- What you are asked to do
Take the data below and copy exactly the lines starting at the one with "Verdict: it gives wrong values." and finishing at the one with "output 0 (1, 256, 1024): relative", both included.

- Exercise data
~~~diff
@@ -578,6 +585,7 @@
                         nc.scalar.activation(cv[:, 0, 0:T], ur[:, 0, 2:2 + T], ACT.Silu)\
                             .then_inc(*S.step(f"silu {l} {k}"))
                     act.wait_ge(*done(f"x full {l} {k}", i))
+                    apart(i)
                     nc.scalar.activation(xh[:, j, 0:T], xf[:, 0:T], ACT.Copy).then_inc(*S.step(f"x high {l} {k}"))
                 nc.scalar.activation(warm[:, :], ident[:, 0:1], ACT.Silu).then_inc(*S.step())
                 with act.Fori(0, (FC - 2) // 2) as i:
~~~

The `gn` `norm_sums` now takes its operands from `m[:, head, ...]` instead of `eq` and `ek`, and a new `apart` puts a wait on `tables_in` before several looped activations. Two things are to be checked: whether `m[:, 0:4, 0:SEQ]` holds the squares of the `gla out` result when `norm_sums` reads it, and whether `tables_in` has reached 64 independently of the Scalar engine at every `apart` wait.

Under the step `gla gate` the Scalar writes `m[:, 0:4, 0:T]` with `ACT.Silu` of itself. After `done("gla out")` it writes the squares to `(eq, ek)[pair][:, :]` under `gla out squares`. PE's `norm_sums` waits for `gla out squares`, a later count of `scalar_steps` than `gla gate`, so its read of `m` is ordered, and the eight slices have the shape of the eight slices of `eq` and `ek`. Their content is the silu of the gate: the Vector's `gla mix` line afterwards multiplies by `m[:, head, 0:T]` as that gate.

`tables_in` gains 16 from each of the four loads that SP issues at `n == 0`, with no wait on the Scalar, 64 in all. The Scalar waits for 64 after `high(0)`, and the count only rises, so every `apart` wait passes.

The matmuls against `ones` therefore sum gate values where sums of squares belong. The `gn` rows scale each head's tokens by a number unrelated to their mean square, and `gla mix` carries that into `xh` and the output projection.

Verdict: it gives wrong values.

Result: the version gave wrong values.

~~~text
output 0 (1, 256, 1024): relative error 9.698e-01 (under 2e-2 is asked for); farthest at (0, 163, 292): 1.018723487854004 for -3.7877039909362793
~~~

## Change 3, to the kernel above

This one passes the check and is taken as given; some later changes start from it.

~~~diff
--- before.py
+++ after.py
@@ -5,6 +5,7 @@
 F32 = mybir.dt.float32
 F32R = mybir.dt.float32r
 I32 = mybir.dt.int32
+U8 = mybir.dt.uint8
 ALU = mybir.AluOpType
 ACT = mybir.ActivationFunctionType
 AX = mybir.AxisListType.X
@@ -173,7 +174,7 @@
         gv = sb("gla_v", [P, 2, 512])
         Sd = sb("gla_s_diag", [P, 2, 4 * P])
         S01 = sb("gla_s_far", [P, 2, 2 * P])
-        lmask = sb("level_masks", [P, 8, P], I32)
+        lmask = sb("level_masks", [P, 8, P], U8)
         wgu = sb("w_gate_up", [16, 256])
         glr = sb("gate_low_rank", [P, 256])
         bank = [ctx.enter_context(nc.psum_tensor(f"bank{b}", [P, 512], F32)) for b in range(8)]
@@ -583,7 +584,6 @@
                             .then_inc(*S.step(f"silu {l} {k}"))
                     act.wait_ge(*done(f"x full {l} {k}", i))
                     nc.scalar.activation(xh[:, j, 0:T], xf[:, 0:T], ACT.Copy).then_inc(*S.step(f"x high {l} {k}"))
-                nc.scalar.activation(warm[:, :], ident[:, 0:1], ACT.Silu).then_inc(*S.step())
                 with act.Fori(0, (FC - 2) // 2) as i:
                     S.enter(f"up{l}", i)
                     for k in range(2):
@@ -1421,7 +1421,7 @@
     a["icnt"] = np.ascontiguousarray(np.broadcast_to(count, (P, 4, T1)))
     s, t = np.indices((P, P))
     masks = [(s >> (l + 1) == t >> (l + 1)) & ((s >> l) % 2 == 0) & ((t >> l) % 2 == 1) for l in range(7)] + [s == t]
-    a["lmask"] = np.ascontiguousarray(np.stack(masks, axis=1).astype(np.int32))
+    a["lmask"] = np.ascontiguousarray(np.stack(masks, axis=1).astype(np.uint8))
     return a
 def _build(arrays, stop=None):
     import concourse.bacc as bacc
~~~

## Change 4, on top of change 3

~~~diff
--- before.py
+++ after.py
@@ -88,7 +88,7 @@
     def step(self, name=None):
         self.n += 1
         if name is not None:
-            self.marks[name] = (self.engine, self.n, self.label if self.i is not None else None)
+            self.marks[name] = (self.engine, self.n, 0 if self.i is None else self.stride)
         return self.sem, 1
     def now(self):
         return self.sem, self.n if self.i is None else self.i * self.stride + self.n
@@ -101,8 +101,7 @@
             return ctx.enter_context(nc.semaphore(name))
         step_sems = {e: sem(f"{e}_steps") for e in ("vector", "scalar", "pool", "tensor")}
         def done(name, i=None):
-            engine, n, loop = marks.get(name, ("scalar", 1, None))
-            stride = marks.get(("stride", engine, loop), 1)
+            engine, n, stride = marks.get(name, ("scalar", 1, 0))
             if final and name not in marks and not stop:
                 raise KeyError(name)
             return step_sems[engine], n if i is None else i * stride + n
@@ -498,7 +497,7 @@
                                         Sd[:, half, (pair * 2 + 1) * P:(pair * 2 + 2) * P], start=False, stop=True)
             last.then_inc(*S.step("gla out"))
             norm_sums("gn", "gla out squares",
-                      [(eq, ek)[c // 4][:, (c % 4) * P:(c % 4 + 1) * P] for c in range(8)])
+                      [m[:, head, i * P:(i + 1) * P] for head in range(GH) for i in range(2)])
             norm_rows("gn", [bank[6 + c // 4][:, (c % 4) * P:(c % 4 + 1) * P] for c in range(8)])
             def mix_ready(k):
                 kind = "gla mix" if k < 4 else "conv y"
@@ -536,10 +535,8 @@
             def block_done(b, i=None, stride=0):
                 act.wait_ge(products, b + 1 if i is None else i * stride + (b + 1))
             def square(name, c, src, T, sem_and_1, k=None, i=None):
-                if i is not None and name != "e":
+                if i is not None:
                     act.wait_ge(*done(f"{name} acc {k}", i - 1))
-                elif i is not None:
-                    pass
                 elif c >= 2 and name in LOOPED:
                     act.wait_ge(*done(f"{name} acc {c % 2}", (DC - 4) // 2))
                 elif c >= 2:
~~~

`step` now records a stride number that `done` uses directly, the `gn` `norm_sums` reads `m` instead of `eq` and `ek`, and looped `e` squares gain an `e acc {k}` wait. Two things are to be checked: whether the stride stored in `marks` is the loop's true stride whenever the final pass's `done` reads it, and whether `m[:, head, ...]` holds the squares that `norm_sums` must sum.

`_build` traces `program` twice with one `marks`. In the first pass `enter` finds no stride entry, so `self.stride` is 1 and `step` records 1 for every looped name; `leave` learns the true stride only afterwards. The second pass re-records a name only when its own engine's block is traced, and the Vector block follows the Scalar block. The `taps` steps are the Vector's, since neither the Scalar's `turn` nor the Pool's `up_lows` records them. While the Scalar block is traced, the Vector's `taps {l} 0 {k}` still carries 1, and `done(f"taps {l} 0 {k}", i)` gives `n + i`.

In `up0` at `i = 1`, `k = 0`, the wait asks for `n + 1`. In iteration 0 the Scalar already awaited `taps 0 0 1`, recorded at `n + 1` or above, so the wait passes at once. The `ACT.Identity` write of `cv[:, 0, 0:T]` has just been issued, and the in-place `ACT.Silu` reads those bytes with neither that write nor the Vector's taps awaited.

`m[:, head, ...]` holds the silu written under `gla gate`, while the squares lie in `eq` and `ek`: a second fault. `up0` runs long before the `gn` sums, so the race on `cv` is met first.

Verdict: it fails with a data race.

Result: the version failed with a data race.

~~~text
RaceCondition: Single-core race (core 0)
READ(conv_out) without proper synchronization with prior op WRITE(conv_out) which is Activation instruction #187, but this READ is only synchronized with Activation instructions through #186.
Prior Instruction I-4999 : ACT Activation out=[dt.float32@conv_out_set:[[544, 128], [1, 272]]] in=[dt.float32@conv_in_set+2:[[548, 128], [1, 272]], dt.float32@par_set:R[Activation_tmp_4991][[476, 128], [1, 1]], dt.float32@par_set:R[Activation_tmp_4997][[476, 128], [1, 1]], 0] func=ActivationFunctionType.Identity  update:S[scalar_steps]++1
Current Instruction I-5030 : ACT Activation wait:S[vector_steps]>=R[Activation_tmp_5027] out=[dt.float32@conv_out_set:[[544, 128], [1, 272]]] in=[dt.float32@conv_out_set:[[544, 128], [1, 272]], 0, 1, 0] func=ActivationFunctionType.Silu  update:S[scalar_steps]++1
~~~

- Output for this task
Verdict: it gives wrong values.

Result: the version gave wrong values.

~~~text
output 0 (1, 256, 1024): relative error 9.698e-01 (under 2e-2 is asked for); farthest at (0, 163, 292): 1.018723487854004 for -3.7877039909362793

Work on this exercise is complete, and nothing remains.